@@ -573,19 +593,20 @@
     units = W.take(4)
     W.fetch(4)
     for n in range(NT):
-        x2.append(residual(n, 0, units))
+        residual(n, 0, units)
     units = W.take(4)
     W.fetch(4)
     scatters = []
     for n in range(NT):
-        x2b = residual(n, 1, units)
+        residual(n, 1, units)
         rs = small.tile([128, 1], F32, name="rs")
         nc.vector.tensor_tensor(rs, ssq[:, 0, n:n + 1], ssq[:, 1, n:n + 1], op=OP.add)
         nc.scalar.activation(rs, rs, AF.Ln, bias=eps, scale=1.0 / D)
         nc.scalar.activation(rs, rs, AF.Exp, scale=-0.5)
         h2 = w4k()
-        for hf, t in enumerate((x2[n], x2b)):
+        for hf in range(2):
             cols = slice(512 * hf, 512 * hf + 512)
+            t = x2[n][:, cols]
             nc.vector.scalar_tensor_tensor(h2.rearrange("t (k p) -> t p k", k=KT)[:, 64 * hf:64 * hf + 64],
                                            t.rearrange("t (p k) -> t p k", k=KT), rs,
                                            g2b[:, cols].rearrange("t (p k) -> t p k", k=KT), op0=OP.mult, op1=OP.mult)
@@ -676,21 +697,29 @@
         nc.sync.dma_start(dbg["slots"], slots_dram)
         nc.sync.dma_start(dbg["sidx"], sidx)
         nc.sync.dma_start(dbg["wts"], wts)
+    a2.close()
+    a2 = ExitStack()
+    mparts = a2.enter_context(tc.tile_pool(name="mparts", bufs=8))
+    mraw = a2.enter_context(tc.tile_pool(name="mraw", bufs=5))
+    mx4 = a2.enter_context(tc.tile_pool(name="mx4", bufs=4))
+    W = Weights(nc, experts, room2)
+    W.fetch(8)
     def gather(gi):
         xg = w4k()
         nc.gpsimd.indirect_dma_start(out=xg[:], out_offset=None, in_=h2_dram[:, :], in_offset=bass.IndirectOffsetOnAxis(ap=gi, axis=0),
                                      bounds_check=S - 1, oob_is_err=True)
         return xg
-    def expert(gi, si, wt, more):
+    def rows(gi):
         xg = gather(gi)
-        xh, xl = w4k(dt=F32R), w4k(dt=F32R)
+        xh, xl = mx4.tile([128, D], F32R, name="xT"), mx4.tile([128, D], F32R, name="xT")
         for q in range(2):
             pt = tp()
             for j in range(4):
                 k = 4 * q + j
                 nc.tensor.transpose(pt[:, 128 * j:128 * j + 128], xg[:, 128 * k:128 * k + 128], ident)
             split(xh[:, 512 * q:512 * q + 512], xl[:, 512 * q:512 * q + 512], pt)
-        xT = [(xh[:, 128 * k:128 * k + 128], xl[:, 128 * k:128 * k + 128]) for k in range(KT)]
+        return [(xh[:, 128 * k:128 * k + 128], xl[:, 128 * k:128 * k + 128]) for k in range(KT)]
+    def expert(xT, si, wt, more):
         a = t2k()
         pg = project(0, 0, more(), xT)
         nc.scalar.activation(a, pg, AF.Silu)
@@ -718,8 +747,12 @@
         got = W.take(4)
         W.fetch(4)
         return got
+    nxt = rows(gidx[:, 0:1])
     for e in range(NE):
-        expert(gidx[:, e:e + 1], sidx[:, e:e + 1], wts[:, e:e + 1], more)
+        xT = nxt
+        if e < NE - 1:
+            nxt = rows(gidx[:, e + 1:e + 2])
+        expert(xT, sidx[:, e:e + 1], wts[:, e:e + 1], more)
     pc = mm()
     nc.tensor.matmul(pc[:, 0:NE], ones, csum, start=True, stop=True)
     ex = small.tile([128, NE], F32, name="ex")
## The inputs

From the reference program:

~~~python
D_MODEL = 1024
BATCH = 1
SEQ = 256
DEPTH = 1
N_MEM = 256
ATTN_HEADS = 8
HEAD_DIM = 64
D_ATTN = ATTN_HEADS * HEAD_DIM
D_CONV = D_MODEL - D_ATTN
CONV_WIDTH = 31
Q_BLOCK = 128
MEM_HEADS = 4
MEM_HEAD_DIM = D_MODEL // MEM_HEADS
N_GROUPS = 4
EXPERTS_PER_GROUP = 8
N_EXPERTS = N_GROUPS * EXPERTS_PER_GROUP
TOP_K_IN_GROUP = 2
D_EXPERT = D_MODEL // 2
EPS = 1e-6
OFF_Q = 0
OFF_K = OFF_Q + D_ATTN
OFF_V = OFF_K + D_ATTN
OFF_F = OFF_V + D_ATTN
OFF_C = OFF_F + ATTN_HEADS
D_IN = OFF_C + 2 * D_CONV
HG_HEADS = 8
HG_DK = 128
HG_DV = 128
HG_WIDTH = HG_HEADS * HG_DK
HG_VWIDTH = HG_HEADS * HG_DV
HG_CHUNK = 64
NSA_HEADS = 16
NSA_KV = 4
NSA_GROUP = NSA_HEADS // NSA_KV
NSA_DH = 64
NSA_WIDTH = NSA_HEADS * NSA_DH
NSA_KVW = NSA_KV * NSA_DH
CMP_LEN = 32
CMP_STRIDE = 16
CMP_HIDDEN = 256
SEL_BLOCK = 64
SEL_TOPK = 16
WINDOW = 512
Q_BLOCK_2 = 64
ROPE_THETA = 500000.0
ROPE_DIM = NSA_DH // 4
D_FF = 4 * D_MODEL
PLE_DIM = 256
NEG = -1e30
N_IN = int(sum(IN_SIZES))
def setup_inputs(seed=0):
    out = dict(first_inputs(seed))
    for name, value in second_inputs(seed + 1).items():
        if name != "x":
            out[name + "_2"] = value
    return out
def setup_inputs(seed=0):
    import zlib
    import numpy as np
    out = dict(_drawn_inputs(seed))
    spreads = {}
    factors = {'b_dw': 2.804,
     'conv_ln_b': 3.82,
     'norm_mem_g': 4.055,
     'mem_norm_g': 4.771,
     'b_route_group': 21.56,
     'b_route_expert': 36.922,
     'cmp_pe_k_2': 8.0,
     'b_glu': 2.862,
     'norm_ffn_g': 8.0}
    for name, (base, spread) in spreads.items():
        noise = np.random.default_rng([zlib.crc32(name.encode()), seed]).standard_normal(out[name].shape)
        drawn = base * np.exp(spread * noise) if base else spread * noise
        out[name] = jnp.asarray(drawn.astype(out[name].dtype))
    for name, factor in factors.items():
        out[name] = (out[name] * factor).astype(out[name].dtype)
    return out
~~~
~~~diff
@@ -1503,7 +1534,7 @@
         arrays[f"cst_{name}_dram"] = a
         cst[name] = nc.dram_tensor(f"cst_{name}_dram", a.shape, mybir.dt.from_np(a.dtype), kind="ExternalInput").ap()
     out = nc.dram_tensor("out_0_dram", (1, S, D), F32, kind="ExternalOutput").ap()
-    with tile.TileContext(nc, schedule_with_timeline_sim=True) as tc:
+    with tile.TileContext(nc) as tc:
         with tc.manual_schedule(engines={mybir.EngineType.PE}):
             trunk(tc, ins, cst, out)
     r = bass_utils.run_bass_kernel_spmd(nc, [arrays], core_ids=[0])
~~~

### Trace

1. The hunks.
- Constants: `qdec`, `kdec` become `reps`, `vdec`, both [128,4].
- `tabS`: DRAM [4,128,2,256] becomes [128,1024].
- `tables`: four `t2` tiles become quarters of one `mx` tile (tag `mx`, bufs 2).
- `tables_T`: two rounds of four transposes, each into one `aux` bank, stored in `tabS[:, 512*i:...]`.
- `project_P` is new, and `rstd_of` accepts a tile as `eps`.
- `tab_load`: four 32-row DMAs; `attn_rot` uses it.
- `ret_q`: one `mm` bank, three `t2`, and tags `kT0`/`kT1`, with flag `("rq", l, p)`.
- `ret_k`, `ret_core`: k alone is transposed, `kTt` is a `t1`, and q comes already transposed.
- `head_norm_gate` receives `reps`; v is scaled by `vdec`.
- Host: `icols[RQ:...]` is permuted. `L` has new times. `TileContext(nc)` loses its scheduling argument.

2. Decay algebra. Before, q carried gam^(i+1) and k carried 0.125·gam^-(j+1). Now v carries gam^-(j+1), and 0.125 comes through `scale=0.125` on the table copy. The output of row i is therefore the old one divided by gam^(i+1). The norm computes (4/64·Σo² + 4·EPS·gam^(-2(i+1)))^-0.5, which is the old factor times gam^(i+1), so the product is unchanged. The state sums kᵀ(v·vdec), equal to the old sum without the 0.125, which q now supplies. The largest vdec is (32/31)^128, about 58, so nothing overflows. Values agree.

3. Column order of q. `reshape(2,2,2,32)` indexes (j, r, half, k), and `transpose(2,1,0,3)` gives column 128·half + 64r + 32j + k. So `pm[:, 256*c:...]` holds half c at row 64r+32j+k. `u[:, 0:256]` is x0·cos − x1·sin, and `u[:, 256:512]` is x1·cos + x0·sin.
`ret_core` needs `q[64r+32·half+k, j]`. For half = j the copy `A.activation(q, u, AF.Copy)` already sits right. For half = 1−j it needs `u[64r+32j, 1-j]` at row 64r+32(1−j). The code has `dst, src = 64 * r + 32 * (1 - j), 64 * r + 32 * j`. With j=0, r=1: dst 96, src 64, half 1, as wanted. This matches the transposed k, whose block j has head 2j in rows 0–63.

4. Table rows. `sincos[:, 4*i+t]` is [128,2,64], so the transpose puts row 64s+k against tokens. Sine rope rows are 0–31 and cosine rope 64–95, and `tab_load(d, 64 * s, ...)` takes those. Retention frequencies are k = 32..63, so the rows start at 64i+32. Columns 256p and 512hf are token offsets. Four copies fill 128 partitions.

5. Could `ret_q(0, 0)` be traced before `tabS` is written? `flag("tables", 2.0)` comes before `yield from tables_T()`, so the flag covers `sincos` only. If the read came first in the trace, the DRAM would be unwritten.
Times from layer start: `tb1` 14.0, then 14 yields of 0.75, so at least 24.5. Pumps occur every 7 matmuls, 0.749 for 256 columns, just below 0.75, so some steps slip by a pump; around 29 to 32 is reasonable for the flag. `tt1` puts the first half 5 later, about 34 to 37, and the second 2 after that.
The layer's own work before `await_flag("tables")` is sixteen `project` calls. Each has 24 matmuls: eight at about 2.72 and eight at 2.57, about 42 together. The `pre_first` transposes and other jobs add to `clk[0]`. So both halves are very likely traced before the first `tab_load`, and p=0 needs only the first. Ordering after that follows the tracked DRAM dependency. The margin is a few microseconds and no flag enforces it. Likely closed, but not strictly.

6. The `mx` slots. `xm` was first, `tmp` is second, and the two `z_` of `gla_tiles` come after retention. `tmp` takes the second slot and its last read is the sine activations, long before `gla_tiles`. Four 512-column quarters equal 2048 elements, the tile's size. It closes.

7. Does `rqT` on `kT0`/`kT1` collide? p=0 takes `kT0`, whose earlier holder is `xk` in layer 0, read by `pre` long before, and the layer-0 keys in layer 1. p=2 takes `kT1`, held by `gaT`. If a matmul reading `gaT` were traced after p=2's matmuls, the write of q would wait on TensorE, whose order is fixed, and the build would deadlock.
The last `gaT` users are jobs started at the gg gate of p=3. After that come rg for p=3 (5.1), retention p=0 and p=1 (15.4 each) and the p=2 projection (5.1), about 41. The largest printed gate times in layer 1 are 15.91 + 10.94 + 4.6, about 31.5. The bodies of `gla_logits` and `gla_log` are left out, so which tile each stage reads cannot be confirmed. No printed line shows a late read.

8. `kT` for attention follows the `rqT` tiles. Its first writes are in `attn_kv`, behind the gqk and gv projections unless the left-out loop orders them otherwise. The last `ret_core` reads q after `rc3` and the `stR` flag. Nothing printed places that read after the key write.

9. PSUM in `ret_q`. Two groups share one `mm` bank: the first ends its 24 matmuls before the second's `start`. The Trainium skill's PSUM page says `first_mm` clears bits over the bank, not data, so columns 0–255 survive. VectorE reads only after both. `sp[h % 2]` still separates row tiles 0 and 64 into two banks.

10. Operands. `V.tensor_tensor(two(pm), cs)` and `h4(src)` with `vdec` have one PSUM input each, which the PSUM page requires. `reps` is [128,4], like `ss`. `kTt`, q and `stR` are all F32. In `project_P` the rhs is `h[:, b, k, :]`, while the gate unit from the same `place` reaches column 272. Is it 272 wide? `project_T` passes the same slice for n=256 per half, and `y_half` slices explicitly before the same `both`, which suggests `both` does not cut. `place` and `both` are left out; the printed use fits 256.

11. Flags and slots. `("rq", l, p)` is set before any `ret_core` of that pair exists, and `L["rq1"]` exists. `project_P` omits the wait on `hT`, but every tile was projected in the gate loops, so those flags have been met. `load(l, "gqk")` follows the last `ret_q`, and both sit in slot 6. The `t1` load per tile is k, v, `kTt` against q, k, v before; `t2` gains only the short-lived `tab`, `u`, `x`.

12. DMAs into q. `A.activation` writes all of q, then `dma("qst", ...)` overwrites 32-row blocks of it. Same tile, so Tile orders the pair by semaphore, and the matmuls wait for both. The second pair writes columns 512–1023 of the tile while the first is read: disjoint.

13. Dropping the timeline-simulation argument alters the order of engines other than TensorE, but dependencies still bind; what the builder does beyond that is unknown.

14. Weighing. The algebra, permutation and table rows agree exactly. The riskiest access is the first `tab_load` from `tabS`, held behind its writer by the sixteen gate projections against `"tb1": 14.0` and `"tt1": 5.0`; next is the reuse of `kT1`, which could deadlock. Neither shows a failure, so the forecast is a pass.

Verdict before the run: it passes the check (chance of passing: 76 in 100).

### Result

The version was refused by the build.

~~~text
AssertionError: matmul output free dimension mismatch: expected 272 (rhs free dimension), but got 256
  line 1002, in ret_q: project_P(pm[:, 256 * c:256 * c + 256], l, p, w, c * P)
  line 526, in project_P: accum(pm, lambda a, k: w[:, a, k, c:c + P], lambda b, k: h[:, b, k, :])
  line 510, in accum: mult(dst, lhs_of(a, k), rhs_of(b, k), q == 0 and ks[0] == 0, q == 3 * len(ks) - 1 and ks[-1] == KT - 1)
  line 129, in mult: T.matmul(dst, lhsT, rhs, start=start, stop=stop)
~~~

--- --- ---

-- Task item --
Everything from the line with "Verdict before the" through the line with "line 1002, in" should be written out exactly as it appears above, end lines included, and nothing outside that range.

-- Answer to this exercise --
Verdict before the run: it passes the check (chance of passing: 76 in 100).

### Result

The version was refused by the build.

~~~text
AssertionError: matmul output free dimension mismatch: expected 272 (rhs free dimension), but got 256
  line 1002, in ret_q: project_P(pm[:, 256 * c:256 * c + 256], l, p, w, c * P)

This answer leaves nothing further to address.